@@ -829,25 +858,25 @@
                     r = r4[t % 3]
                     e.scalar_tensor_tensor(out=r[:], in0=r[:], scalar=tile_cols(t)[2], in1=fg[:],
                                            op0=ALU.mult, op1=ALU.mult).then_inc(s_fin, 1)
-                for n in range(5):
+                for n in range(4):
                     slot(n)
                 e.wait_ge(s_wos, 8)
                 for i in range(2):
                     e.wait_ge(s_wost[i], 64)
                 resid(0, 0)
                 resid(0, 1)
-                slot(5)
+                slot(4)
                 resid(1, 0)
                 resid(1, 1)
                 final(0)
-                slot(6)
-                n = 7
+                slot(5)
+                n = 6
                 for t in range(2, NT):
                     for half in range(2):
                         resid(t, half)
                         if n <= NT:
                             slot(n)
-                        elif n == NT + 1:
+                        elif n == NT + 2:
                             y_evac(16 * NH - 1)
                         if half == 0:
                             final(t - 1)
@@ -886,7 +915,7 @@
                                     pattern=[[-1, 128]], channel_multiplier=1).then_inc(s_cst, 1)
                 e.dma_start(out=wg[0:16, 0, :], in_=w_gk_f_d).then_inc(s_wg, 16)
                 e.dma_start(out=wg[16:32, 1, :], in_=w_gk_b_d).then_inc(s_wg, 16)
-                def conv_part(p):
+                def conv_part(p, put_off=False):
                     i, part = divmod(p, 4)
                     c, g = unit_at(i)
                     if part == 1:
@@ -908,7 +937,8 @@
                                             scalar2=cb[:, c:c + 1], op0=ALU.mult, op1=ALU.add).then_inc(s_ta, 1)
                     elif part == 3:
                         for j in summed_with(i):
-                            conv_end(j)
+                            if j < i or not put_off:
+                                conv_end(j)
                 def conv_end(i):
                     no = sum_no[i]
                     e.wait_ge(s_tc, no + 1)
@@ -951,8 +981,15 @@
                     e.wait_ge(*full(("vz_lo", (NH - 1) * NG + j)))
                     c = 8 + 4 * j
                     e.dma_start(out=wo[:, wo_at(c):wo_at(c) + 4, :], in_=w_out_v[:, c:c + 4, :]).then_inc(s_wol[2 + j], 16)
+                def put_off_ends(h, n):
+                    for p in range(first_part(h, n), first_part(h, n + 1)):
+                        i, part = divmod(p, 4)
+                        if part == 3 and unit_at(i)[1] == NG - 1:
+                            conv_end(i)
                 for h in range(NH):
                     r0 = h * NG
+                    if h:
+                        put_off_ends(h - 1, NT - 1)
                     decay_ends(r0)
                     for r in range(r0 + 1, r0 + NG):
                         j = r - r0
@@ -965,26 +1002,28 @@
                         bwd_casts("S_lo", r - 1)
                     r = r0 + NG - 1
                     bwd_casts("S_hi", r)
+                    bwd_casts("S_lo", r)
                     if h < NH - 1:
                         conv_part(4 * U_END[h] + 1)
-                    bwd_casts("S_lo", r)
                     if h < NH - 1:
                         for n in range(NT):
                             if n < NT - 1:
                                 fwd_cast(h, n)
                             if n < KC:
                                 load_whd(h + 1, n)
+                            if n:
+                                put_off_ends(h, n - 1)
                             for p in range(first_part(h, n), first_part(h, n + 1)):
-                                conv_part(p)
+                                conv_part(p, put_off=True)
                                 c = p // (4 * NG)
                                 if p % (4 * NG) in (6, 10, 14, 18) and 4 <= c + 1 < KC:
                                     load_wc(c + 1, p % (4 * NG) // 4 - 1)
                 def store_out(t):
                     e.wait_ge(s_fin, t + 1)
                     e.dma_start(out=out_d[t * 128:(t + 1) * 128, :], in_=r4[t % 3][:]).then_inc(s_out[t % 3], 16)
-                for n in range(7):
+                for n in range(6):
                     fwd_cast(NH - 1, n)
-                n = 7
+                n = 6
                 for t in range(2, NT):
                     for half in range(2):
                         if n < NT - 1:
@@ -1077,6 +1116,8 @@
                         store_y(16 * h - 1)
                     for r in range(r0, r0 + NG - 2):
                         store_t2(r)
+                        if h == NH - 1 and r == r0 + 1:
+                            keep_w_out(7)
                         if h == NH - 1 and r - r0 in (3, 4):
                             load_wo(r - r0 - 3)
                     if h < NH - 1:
---+---
(Exercise directions) The entries are to be duplicated exactly, with nothing changed.

(Problem solution)
@@ -829,25 +858,25 @@
                     r = r4[t % 3]
                     e.scalar_tensor_tensor(out=r[:], in0=r[:], scalar=tile_cols(t)[2], in1=fg[:],
                                            op0=ALU.mult, op1=ALU.mult).then_inc(s_fin, 1)
-                for n in range(5):
+                for n in range(4):
                     slot(n)
                 e.wait_ge(s_wos, 8)
                 for i in range(2):
                     e.wait_ge(s_wost[i], 64)
                 resid(0, 0)
                 resid(0, 1)
-                slot(5)
+                slot(4)
                 resid(1, 0)
                 resid(1, 1)
                 final(0)
-                slot(6)
-                n = 7
+                slot(5)
+                n = 6
                 for t in range(2, NT):
                     for half in range(2):
                         resid(t, half)
                         if n <= NT:
                             slot(n)
-                        elif n == NT + 1:
+                        elif n == NT + 2:
                             y_evac(16 * NH - 1)
                         if half == 0:
                             final(t - 1)
@@ -886,7 +915,7 @@
                                     pattern=[[-1, 128]], channel_multiplier=1).then_inc(s_cst, 1)
                 e.dma_start(out=wg[0:16, 0, :], in_=w_gk_f_d).then_inc(s_wg, 16)
                 e.dma_start(out=wg[16:32, 1, :], in_=w_gk_b_d).then_inc(s_wg, 16)
-                def conv_part(p):
+                def conv_part(p, put_off=False):
                     i, part = divmod(p, 4)
                     c, g = unit_at(i)
                     if part == 1:
@@ -908,7 +937,8 @@
                                             scalar2=cb[:, c:c + 1], op0=ALU.mult, op1=ALU.add).then_inc(s_ta, 1)
                     elif part == 3:
                         for j in summed_with(i):
-                            conv_end(j)
+                            if j < i or not put_off:
+                                conv_end(j)
                 def conv_end(i):
                     no = sum_no[i]
                     e.wait_ge(s_tc, no + 1)
@@ -951,8 +981,15 @@
                     e.wait_ge(*full(("vz_lo", (NH - 1) * NG + j)))
                     c = 8 + 4 * j
                     e.dma_start(out=wo[:, wo_at(c):wo_at(c) + 4, :], in_=w_out_v[:, c:c + 4, :]).then_inc(s_wol[2 + j], 16)
+                def put_off_ends(h, n):
+                    for p in range(first_part(h, n), first_part(h, n + 1)):
+                        i, part = divmod(p, 4)
+                        if part == 3 and unit_at(i)[1] == NG - 1:
+                            conv_end(i)
                 for h in range(NH):
                     r0 = h * NG
+                    if h:
+                        put_off_ends(h - 1, NT - 1)
                     decay_ends(r0)
                     for r in range(r0 + 1, r0 + NG):
                         j = r - r0
@@ -965,26 +1002,28 @@
                         bwd_casts("S_lo", r - 1)
                     r = r0 + NG - 1
                     bwd_casts("S_hi", r)
+                    bwd_casts("S_lo", r)
                     if h < NH - 1:
                         conv_part(4 * U_END[h] + 1)
-                    bwd_casts("S_lo", r)
                     if h < NH - 1:
                         for n in range(NT):
                             if n < NT - 1:
                                 fwd_cast(h, n)
                             if n < KC:
                                 load_whd(h + 1, n)
+                            if n:
+                                put_off_ends(h, n - 1)
                             for p in range(first_part(h, n), first_part(h, n + 1)):
-                                conv_part(p)
+                                conv_part(p, put_off=True)
                                 c = p // (4 * NG)
                                 if p % (4 * NG) in (6, 10, 14, 18) and 4 <= c + 1 < KC:
                                     load_wc(c + 1, p % (4 * NG) // 4 - 1)
                 def store_out(t):
                     e.wait_ge(s_fin, t + 1)
                     e.dma_start(out=out_d[t * 128:(t + 1) * 128, :], in_=r4[t % 3][:]).then_inc(s_out[t % 3], 16)
-                for n in range(7):
+                for n in range(6):
                     fwd_cast(NH - 1, n)
-                n = 7
+                n = 6
                 for t in range(2, NT):
                     for half in range(2):
                         if n < NT - 1:
@@ -1077,6 +1116,8 @@
                         store_y(16 * h - 1)
                     for r in range(r0, r0 + NG - 2):
                         store_t2(r)
+                        if h == NH - 1 and r == r0 + 1:
+                            keep_w_out(7)
                         if h == NH - 1 and r - r0 in (3, 4):
                             load_wo(r - r0 - 3)
                     if h < NH - 1:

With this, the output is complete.